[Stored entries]
§ §

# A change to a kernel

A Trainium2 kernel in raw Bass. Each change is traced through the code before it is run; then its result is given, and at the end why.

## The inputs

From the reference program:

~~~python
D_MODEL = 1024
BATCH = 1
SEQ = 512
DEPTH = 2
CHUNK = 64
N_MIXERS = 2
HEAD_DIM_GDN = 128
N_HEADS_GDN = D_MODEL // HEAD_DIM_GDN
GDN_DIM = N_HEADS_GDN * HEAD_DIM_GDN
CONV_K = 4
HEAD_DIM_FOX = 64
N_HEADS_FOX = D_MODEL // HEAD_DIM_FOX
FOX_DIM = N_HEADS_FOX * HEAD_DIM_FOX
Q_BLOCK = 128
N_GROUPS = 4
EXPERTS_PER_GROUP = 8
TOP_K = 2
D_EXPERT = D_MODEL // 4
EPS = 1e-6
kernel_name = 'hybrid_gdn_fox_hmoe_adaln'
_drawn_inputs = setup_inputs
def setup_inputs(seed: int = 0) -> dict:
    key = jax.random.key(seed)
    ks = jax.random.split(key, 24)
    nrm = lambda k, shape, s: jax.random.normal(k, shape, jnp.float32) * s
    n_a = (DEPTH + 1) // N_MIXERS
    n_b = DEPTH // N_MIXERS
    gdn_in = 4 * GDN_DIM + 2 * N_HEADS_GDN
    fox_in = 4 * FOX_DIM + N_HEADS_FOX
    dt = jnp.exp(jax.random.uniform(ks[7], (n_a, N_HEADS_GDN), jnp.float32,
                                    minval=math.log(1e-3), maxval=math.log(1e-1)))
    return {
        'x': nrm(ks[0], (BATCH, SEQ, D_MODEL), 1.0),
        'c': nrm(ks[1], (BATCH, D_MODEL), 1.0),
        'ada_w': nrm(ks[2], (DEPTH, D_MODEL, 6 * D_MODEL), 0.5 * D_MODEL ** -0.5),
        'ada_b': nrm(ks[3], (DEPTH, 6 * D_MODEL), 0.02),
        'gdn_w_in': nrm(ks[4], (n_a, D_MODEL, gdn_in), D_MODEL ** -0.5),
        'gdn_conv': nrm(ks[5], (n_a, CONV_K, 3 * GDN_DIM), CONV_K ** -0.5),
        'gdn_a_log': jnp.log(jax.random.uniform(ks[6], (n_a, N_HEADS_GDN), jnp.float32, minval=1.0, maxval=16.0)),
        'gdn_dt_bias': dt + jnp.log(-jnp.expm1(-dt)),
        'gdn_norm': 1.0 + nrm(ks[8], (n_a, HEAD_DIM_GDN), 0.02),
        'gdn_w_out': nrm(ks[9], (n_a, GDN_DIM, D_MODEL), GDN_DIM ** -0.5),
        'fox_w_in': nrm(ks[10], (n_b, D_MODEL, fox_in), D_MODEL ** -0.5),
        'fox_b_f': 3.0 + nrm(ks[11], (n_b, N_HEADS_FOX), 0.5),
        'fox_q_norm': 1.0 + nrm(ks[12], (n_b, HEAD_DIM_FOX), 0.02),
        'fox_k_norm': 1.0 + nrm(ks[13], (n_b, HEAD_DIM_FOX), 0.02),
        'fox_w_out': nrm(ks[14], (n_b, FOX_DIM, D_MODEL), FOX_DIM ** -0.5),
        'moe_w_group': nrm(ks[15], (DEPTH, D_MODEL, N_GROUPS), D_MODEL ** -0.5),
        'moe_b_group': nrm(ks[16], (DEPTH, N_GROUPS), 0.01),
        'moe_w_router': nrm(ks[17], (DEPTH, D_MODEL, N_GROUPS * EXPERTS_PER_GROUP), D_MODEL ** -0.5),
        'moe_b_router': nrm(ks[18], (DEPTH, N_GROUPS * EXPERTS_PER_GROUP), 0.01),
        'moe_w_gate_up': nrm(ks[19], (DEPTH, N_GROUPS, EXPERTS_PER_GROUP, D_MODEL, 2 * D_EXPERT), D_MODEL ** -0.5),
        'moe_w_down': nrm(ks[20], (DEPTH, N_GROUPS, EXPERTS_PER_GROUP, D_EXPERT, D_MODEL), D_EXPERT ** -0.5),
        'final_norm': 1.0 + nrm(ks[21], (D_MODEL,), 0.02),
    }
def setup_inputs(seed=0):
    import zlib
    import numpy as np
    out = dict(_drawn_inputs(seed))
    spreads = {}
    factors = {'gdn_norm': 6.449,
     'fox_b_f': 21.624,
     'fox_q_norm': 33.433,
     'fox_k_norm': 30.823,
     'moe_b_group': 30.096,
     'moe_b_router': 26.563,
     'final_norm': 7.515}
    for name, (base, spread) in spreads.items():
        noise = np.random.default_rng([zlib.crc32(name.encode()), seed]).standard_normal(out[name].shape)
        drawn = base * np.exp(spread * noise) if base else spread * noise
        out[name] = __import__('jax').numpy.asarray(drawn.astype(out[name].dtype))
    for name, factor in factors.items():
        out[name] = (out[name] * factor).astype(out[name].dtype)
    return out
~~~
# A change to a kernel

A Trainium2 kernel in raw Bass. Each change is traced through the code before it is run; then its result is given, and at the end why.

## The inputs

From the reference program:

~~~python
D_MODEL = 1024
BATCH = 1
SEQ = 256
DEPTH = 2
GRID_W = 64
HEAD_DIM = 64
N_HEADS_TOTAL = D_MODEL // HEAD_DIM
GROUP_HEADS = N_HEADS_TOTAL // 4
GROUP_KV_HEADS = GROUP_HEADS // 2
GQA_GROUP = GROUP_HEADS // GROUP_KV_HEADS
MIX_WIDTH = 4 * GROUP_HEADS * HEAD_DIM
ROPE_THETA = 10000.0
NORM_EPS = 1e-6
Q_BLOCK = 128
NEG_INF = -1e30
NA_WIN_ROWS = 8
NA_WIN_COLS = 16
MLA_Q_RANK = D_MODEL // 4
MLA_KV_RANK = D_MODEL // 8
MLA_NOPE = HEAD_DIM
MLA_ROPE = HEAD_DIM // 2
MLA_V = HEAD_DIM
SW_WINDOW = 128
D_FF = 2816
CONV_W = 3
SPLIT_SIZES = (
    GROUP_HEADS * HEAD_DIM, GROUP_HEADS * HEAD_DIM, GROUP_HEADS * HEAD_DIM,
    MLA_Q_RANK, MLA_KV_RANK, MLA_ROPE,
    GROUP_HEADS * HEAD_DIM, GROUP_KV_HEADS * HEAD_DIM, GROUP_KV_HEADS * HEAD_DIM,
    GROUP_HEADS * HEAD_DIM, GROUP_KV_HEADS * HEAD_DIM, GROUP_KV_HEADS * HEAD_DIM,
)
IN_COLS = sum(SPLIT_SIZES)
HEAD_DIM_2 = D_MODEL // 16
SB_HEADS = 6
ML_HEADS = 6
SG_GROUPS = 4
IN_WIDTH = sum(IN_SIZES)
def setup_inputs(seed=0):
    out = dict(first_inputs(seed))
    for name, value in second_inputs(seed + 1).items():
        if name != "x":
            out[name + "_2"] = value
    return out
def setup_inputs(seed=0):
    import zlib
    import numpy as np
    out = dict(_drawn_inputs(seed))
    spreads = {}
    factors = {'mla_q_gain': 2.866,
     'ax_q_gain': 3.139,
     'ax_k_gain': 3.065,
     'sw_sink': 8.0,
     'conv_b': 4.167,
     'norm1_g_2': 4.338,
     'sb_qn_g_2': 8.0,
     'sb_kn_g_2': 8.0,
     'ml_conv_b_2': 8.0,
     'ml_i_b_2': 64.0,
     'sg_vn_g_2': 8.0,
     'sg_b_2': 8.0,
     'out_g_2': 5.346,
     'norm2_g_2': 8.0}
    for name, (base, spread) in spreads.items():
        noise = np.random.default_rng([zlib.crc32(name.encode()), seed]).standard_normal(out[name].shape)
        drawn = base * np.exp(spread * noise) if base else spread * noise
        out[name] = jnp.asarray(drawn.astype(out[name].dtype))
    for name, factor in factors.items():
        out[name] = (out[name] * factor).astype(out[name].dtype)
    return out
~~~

§ §

* _What you need to do_
"minval" is the string to look for; please copy every line of the records above where it appears.

* _Expected answer_
                                    minval=math.log(1e-3), maxval=math.log(1e-1)))
        'gdn_a_log': jnp.log(jax.random.uniform(ks[6], (n_a, N_HEADS_GDN), jnp.float32, minval=1.0, maxval=16.0)),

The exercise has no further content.